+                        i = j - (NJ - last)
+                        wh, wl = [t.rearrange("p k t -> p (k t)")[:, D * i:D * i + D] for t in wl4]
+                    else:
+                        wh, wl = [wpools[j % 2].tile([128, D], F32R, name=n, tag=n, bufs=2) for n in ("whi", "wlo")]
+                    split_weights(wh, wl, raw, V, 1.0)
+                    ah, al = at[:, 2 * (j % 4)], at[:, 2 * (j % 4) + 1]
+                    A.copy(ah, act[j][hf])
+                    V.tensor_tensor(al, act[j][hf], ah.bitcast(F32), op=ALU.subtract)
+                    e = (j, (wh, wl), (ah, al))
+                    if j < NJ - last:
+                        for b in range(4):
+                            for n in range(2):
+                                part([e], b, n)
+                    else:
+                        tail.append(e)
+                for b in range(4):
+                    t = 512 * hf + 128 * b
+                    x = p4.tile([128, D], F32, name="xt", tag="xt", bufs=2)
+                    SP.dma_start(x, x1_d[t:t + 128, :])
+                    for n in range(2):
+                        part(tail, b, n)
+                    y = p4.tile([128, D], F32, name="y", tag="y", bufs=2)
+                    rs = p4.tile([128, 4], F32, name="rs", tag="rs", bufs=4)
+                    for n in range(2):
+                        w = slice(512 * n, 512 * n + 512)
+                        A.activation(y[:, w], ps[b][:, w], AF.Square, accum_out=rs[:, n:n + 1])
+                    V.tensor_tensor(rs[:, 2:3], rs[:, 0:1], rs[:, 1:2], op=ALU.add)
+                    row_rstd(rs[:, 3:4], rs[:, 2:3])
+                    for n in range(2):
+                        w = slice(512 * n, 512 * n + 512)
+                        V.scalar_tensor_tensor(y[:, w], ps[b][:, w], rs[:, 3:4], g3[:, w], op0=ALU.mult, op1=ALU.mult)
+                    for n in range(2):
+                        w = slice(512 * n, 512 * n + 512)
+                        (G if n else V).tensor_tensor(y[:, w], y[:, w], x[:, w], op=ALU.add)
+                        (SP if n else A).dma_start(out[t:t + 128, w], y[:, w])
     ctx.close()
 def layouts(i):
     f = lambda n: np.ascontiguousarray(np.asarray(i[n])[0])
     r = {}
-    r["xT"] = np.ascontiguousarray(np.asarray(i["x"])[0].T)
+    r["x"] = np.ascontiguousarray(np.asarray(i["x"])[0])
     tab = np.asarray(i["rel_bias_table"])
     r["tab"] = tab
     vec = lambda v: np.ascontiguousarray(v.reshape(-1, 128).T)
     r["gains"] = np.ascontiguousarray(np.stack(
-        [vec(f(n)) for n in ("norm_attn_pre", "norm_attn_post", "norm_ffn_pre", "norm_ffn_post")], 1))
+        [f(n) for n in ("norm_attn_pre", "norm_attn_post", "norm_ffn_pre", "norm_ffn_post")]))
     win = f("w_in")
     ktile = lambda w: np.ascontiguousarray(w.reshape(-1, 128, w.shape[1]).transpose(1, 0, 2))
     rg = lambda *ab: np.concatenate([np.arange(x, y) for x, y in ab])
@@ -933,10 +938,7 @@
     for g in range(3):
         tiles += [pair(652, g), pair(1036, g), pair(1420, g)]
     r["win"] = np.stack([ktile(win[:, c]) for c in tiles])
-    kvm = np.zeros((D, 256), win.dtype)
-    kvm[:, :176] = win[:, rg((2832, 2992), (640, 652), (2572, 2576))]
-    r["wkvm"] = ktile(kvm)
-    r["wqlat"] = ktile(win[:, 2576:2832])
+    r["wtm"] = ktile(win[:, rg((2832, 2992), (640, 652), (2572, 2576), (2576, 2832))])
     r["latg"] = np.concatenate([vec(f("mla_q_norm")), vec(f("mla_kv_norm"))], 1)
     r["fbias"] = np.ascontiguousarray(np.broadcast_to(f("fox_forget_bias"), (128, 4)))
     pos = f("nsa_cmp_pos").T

______________________________

TASK PROMPT -
Every entry in the data should be returned exactly.

EXERCISE ANSWER -
+                        i = j - (NJ - last)
+                        wh, wl = [t.rearrange("p k t -> p (k t)")[:, D * i:D * i + D] for t in wl4]
+                    else:
+                        wh, wl = [wpools[j % 2].tile([128, D], F32R, name=n, tag=n, bufs=2) for n in ("whi", "wlo")]
+                    split_weights(wh, wl, raw, V, 1.0)
+                    ah, al = at[:, 2 * (j % 4)], at[:, 2 * (j % 4) + 1]
+                    A.copy(ah, act[j][hf])
+                    V.tensor_tensor(al, act[j][hf], ah.bitcast(F32), op=ALU.subtract)
+                    e = (j, (wh, wl), (ah, al))
+                    if j < NJ - last:
+                        for b in range(4):
+                            for n in range(2):
+                                part([e], b, n)
+                    else:
+                        tail.append(e)
+                for b in range(4):
+                    t = 512 * hf + 128 * b
+                    x = p4.tile([128, D], F32, name="xt", tag="xt", bufs=2)
+                    SP.dma_start(x, x1_d[t:t + 128, :])
+                    for n in range(2):
+                        part(tail, b, n)
+                    y = p4.tile([128, D], F32, name="y", tag="y", bufs=2)
+                    rs = p4.tile([128, 4], F32, name="rs", tag="rs", bufs=4)
+                    for n in range(2):
+                        w = slice(512 * n, 512 * n + 512)
+                        A.activation(y[:, w], ps[b][:, w], AF.Square, accum_out=rs[:, n:n + 1])
+                    V.tensor_tensor(rs[:, 2:3], rs[:, 0:1], rs[:, 1:2], op=ALU.add)
+                    row_rstd(rs[:, 3:4], rs[:, 2:3])
+                    for n in range(2):
+                        w = slice(512 * n, 512 * n + 512)
+                        V.scalar_tensor_tensor(y[:, w], ps[b][:, w], rs[:, 3:4], g3[:, w], op0=ALU.mult, op1=ALU.mult)
+                    for n in range(2):
+                        w = slice(512 * n, 512 * n + 512)
+                        (G if n else V).tensor_tensor(y[:, w], y[:, w], x[:, w], op=ALU.add)
+                        (SP if n else A).dma_start(out[t:t + 128, w], y[:, w])
     ctx.close()
 def layouts(i):
     f = lambda n: np.ascontiguousarray(np.asarray(i[n])[0])
     r = {}
-    r["xT"] = np.ascontiguousarray(np.asarray(i["x"])[0].T)
+    r["x"] = np.ascontiguousarray(np.asarray(i["x"])[0])
     tab = np.asarray(i["rel_bias_table"])
     r["tab"] = tab
     vec = lambda v: np.ascontiguousarray(v.reshape(-1, 128).T)
     r["gains"] = np.ascontiguousarray(np.stack(
-        [vec(f(n)) for n in ("norm_attn_pre", "norm_attn_post", "norm_ffn_pre", "norm_ffn_post")], 1))
+        [f(n) for n in ("norm_attn_pre", "norm_attn_post", "norm_ffn_pre", "norm_ffn_post")]))
     win = f("w_in")
     ktile = lambda w: np.ascontiguousarray(w.reshape(-1, 128, w.shape[1]).transpose(1, 0, 2))
     rg = lambda *ab: np.concatenate([np.arange(x, y) for x, y in ab])
@@ -933,10 +938,7 @@
     for g in range(3):
         tiles += [pair(652, g), pair(1036, g), pair(1420, g)]
     r["win"] = np.stack([ktile(win[:, c]) for c in tiles])
-    kvm = np.zeros((D, 256), win.dtype)
-    kvm[:, :176] = win[:, rg((2832, 2992), (640, 652), (2572, 2576))]
-    r["wkvm"] = ktile(kvm)
-    r["wqlat"] = ktile(win[:, 2576:2832])
+    r["wtm"] = ktile(win[:, rg((2832, 2992), (640, 652), (2572, 2576), (2576, 2832))])
     r["latg"] = np.concatenate([vec(f("mla_q_norm")), vec(f("mla_kv_norm"))], 1)
     r["fbias"] = np.ascontiguousarray(np.broadcast_to(f("fox_forget_bias"), (128, 4)))
     pos = f("nsa_cmp_pos").T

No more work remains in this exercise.